TASK TO COMPLETE: All lines holding the word "quarters" are to be copied from the records beneath.

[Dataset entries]

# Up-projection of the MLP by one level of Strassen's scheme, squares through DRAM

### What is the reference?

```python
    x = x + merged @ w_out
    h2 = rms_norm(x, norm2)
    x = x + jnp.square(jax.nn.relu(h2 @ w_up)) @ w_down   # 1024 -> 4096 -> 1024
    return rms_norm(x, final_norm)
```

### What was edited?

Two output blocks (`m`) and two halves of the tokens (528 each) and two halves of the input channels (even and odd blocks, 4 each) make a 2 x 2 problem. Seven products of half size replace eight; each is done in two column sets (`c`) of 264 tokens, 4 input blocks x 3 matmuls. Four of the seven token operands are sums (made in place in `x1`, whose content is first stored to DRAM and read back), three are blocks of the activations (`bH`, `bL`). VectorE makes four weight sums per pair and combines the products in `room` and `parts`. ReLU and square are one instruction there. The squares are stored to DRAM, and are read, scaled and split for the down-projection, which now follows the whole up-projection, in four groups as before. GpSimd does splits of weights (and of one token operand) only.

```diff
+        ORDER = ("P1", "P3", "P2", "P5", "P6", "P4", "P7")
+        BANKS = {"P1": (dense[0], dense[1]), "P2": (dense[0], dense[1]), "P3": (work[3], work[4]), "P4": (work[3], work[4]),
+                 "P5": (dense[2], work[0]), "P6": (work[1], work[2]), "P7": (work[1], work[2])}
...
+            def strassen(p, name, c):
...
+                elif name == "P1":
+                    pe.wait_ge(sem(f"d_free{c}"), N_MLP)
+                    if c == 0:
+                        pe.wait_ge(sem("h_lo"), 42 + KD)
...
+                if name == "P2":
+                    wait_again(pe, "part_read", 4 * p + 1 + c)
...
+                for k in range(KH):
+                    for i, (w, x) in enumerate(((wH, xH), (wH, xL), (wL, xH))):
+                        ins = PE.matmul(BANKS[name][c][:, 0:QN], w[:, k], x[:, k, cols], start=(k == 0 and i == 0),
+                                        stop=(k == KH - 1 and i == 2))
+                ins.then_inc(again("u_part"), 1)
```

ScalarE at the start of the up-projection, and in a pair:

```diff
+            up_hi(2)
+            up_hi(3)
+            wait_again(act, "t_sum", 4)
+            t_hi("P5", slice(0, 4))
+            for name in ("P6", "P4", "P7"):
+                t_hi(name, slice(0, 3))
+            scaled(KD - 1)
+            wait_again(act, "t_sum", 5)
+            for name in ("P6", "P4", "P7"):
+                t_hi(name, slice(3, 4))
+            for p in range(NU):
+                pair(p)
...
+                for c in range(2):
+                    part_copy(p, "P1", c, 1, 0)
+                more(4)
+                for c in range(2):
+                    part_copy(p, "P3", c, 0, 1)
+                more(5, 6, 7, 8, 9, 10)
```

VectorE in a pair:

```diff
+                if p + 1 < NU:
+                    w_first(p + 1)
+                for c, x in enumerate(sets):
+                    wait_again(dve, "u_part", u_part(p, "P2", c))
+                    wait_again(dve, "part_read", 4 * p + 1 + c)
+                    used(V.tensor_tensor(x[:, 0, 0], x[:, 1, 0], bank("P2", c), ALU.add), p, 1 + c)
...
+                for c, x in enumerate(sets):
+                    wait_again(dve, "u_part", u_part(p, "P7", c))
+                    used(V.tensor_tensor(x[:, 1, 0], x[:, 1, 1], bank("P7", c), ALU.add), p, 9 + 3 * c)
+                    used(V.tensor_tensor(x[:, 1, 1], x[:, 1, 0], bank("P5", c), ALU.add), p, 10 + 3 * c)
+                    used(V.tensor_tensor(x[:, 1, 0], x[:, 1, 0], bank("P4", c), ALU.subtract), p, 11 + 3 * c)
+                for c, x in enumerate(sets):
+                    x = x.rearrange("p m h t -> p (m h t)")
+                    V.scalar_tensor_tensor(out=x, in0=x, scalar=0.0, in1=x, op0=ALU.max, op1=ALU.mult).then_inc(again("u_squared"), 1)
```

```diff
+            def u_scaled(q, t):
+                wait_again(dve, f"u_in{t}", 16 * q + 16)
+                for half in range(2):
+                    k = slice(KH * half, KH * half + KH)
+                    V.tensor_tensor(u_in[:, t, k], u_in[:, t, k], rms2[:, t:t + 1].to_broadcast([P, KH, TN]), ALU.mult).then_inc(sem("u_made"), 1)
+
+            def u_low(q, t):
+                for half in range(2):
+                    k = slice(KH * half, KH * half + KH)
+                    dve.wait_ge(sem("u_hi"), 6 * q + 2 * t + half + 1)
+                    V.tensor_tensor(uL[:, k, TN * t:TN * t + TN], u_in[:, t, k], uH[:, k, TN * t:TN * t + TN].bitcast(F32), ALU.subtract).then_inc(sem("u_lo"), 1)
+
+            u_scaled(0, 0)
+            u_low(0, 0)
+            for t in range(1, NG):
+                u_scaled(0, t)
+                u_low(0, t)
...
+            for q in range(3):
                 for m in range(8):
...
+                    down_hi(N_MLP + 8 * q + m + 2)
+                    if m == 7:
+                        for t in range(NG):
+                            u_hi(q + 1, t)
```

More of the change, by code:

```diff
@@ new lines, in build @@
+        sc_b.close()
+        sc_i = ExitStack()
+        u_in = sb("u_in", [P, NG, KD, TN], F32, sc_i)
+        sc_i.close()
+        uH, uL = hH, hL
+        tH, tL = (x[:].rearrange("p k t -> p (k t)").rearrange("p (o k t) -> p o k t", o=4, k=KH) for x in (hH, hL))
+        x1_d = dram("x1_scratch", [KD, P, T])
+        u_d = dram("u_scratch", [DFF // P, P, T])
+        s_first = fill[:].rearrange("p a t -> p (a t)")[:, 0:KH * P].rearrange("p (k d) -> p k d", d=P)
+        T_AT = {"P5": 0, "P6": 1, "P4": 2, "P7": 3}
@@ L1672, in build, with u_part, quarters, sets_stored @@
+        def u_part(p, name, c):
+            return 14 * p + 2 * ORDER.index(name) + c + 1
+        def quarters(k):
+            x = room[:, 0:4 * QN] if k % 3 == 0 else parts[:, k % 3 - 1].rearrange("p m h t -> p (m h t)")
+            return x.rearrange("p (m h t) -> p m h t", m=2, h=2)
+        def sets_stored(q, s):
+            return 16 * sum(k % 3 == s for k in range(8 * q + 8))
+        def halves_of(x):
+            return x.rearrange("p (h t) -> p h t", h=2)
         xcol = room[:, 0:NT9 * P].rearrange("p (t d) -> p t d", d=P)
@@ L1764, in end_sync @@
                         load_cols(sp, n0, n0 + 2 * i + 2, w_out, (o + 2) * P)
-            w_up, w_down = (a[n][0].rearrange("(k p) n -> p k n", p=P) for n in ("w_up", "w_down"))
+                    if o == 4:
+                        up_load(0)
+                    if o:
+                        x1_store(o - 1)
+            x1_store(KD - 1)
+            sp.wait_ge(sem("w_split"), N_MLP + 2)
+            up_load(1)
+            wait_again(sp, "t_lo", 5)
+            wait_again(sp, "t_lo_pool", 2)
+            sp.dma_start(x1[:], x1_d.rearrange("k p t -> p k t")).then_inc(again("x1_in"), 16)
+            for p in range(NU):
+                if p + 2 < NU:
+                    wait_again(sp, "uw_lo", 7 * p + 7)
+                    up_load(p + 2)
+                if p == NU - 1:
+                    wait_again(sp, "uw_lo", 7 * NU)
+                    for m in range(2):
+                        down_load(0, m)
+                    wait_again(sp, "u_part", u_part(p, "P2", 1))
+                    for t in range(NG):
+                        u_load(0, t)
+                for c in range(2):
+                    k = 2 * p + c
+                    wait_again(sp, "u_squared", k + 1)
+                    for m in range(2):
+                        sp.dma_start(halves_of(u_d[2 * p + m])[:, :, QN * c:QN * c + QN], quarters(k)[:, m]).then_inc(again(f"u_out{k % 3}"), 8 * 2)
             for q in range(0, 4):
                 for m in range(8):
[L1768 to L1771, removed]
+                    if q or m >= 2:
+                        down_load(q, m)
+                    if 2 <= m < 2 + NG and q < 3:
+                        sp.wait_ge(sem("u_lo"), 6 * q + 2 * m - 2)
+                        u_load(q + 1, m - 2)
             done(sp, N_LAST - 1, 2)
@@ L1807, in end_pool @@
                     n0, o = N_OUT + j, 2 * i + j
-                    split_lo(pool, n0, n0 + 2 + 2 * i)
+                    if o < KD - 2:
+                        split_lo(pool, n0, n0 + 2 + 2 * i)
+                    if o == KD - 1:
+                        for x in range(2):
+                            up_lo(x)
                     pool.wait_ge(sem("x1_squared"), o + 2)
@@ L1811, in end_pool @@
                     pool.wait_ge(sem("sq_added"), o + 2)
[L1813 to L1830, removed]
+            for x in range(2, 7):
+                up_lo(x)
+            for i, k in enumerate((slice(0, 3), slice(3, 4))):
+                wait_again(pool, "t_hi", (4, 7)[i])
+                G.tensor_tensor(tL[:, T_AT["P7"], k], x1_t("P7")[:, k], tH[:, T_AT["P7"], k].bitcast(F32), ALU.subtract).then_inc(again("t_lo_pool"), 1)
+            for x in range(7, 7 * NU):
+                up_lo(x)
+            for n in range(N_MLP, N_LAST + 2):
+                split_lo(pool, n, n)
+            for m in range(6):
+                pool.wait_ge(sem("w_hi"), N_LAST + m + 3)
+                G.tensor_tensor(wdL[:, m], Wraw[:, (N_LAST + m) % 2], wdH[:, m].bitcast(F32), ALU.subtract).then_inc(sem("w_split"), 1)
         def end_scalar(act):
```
...
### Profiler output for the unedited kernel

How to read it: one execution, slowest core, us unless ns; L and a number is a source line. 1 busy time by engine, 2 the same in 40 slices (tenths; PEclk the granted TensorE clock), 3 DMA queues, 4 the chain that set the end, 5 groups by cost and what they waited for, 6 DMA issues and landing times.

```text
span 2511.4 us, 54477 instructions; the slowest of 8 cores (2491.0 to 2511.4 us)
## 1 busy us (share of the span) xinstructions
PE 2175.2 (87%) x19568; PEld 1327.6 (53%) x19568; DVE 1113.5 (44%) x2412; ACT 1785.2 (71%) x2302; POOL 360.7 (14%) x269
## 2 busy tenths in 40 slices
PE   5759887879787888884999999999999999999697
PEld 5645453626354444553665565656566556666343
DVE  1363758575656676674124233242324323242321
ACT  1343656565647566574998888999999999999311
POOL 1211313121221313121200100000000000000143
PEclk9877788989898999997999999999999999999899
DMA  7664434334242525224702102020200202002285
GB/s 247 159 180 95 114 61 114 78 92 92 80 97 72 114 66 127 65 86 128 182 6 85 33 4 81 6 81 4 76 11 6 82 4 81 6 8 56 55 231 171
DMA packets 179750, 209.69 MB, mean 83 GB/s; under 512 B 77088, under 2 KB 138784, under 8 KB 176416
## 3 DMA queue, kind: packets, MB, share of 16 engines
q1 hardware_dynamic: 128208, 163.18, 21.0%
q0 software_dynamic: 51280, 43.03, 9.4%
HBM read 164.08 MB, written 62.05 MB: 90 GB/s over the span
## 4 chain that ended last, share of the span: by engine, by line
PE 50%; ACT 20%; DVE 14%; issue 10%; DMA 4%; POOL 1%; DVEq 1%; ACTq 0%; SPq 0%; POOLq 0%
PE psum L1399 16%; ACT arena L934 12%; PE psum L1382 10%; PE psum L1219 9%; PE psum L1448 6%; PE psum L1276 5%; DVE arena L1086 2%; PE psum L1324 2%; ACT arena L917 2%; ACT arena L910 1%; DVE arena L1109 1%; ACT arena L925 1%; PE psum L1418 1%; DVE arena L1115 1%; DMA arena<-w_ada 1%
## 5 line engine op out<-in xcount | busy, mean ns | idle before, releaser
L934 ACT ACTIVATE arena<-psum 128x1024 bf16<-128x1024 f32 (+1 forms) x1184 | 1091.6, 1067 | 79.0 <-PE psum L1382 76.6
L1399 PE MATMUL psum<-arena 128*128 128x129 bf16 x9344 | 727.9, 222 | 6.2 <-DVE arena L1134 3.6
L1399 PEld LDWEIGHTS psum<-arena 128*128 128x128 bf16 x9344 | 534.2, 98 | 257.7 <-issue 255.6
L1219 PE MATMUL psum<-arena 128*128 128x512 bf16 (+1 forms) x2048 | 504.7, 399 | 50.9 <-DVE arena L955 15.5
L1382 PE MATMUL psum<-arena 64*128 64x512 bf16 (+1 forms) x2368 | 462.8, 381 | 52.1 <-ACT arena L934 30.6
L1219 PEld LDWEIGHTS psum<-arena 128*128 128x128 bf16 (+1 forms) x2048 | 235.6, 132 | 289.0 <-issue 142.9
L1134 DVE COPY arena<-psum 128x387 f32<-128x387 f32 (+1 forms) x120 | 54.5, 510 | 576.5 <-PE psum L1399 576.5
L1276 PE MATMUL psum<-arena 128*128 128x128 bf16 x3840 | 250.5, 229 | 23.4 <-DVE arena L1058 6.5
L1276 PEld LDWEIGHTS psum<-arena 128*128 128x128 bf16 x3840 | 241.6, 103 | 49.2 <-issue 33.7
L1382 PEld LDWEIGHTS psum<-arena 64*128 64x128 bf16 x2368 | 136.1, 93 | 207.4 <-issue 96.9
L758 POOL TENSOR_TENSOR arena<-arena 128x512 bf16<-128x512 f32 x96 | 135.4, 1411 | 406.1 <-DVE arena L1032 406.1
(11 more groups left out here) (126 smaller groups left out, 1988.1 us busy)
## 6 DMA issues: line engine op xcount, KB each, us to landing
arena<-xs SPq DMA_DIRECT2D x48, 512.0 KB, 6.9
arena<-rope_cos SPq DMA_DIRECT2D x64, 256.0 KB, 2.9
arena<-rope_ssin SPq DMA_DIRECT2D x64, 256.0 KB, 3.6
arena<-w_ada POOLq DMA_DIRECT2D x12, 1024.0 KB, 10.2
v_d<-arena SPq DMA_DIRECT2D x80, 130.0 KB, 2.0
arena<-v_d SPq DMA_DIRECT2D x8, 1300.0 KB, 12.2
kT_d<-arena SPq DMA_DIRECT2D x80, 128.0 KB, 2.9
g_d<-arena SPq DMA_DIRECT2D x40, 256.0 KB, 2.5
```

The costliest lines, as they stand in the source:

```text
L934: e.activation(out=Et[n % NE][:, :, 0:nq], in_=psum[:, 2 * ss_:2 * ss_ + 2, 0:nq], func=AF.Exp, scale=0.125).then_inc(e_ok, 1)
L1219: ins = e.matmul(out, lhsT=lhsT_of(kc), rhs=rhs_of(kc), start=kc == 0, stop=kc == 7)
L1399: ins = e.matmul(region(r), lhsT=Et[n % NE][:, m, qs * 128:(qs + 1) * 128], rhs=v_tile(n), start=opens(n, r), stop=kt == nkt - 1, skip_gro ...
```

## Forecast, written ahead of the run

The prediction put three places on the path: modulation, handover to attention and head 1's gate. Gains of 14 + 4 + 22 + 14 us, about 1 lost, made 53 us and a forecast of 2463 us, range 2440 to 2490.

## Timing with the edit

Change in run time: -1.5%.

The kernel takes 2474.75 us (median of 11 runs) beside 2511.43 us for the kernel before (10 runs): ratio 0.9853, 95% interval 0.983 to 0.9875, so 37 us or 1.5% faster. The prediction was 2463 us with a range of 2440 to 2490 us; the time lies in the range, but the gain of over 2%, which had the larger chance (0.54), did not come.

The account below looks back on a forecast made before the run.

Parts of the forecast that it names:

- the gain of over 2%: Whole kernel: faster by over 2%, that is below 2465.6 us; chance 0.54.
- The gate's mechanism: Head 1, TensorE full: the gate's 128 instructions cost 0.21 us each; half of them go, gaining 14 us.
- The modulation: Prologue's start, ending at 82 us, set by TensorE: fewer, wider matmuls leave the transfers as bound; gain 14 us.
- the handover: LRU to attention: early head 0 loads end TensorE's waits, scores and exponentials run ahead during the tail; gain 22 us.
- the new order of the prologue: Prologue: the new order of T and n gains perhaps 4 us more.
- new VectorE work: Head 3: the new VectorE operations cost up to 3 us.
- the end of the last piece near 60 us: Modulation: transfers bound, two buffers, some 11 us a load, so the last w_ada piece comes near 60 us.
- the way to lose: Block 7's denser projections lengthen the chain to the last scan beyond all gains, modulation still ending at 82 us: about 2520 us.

SOLUTION TO THIS EXERCISE:
@@ L1672, in build, with u_part, quarters, sets_stored @@
+        def quarters(k):
+                        sp.dma_start(halves_of(u_d[2 * p + m])[:, :, QN * c:QN * c + QN], quarters(k)[:, m]).then_inc(again(f"u_out{k % 3}"), 8 * 2)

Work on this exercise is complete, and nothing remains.